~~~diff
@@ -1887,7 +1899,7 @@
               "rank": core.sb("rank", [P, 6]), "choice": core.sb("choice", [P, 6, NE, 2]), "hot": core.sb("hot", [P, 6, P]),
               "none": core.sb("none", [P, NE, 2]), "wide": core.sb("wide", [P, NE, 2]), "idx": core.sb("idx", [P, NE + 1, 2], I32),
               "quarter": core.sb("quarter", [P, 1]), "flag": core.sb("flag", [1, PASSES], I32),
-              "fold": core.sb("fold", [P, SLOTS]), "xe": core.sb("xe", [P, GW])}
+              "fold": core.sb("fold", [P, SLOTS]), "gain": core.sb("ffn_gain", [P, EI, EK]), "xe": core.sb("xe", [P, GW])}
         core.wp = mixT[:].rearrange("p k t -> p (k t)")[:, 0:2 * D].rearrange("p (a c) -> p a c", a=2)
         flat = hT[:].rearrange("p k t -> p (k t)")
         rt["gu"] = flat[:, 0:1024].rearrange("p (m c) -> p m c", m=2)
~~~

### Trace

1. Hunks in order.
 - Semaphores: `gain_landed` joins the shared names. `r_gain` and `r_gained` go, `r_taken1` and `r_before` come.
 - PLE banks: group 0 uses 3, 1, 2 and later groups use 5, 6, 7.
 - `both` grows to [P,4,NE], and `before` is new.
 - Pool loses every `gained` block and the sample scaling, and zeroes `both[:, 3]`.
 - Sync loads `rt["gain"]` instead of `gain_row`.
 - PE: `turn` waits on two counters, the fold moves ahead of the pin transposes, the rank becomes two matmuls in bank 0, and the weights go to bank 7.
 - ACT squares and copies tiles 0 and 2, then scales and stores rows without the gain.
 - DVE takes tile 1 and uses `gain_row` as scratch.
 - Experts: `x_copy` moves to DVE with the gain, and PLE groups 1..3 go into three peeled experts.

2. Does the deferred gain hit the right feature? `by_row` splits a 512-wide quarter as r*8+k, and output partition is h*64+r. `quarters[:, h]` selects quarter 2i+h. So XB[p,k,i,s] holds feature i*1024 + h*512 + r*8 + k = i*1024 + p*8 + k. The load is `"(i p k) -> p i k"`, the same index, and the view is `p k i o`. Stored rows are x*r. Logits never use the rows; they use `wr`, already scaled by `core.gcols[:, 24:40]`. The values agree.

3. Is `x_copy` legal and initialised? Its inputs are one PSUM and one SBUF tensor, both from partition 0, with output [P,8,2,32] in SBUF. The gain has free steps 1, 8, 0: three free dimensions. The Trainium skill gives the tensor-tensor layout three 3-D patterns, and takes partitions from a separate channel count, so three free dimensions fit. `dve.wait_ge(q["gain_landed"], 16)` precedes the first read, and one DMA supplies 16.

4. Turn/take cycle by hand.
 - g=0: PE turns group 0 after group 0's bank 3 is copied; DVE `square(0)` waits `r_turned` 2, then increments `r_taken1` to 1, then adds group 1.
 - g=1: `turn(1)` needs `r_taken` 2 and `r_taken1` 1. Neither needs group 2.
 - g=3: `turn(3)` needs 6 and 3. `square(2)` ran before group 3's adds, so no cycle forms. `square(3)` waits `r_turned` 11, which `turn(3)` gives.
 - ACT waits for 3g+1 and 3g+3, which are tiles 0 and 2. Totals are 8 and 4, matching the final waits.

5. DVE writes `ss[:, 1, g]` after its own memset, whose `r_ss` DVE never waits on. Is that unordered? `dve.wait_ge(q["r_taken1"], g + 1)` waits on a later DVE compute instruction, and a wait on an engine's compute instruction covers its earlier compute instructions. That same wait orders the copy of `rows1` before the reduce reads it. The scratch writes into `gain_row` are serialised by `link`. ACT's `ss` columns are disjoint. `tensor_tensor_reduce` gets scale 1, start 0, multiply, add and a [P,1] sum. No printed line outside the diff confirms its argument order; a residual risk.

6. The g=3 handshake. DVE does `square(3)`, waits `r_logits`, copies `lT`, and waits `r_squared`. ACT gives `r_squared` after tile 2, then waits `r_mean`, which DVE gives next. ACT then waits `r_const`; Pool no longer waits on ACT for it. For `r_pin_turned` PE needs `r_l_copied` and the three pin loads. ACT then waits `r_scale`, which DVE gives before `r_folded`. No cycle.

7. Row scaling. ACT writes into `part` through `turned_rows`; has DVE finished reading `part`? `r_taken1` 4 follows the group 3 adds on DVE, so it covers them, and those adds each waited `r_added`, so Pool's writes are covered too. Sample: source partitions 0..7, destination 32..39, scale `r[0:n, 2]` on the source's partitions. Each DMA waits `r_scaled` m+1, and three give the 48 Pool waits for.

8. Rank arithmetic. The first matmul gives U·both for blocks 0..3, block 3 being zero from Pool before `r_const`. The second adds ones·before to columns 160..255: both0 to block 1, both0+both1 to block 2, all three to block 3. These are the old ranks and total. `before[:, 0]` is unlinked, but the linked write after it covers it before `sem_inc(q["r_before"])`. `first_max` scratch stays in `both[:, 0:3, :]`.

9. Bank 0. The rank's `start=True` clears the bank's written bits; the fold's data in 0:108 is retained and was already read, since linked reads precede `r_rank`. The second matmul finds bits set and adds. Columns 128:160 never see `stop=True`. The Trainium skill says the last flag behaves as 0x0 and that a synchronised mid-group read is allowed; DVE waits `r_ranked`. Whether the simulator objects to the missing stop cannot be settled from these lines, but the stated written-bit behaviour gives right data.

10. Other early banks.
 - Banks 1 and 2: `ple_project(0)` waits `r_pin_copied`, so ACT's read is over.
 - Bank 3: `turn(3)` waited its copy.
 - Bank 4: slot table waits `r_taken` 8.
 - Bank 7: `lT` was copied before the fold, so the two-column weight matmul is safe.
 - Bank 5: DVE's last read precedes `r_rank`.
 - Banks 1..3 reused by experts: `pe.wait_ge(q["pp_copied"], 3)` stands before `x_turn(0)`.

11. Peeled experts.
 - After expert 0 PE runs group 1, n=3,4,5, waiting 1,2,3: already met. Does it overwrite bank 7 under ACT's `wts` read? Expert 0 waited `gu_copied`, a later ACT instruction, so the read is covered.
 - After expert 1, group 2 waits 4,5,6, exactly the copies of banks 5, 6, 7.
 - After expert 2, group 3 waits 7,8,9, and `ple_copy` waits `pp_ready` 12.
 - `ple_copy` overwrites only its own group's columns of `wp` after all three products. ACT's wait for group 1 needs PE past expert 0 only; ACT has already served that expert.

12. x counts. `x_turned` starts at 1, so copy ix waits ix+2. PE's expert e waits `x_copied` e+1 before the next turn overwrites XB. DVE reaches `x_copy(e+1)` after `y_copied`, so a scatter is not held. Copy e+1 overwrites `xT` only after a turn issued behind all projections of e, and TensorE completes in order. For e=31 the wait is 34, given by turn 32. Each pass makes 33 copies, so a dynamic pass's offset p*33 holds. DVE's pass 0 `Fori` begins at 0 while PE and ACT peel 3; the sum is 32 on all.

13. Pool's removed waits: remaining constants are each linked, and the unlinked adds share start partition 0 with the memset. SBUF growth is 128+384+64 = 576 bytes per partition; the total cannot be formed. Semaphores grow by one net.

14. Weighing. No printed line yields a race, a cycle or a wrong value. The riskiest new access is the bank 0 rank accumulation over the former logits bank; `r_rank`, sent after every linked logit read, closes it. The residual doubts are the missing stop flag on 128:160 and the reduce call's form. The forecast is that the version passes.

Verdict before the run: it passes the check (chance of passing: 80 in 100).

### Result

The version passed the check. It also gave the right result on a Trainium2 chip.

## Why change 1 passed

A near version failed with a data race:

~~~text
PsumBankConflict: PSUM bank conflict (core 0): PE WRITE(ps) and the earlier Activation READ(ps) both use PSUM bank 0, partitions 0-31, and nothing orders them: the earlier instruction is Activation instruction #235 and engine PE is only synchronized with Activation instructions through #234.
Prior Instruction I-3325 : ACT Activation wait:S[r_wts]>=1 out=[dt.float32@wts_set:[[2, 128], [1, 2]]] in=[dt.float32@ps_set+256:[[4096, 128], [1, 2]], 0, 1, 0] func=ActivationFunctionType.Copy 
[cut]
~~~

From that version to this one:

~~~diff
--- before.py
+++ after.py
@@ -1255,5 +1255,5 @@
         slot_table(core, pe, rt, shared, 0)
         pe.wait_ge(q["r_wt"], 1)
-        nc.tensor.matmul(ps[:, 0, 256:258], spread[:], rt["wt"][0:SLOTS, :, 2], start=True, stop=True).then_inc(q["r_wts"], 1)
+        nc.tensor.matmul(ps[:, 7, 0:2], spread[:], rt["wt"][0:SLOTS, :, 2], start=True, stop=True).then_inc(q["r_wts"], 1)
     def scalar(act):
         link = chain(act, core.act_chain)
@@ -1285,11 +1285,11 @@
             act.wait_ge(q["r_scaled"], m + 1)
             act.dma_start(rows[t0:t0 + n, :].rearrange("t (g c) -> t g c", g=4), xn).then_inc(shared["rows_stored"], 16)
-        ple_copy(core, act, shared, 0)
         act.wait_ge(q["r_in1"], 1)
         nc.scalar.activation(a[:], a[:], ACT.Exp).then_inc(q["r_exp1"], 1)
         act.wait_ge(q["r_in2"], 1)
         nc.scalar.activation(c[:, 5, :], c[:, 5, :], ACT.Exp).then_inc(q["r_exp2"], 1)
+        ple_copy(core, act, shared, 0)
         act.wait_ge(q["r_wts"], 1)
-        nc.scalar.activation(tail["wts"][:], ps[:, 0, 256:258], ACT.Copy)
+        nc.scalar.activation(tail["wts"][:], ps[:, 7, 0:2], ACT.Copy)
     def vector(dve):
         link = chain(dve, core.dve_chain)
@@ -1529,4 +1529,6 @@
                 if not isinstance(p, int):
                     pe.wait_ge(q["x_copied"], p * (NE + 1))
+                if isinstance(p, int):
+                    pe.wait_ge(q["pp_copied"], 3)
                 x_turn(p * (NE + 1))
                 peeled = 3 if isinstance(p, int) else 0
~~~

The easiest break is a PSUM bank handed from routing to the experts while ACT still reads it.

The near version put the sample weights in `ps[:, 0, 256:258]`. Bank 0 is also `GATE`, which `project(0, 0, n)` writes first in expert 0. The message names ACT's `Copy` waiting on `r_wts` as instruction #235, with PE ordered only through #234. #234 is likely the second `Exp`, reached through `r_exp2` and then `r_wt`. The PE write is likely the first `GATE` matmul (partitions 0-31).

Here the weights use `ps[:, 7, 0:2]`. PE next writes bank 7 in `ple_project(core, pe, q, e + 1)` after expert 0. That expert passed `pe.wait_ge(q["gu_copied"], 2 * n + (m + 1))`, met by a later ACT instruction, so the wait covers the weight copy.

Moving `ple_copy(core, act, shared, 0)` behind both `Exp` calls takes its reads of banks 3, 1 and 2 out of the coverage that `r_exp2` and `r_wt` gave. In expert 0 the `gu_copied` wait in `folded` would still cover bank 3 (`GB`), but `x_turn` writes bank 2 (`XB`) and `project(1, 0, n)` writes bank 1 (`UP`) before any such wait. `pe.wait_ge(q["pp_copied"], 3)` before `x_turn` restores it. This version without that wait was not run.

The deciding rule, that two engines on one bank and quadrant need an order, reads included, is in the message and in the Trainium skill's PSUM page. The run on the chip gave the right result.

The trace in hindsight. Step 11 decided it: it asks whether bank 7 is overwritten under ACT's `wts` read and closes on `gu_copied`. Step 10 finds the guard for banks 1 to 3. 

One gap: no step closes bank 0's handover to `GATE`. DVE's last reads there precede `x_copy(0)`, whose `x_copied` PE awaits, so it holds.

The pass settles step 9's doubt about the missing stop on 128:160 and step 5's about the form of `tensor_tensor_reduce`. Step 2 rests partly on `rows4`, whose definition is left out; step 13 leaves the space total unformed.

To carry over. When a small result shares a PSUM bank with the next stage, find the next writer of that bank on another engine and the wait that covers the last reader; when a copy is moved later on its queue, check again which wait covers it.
--------------------
● ASSIGNED TASK
All lines above holding the word "unlinked" make up the answer; copy each one.

● OUTPUT
8. Rank arithmetic. The first matmul gives U·both for blocks 0..3, block 3 being zero from Pool before `r_const`. The second adds ones·before to columns 160..255: both0 to block 1, both0+both1 to block 2, all three to block 3. These are the old ranks and total. `before[:, 0]` is unlinked, but the linked write after it covers it before `sem_inc(q["r_before"])`. `first_max` scratch stays in `both[:, 0:3, :]`.
13. Pool's removed waits: remaining constants are each linked, and the unlinked adds share start partition 0 with the memset. SBUF growth is 128+384+64 = 576 bytes per partition; the total cannot be formed. Semaphores grow by one net.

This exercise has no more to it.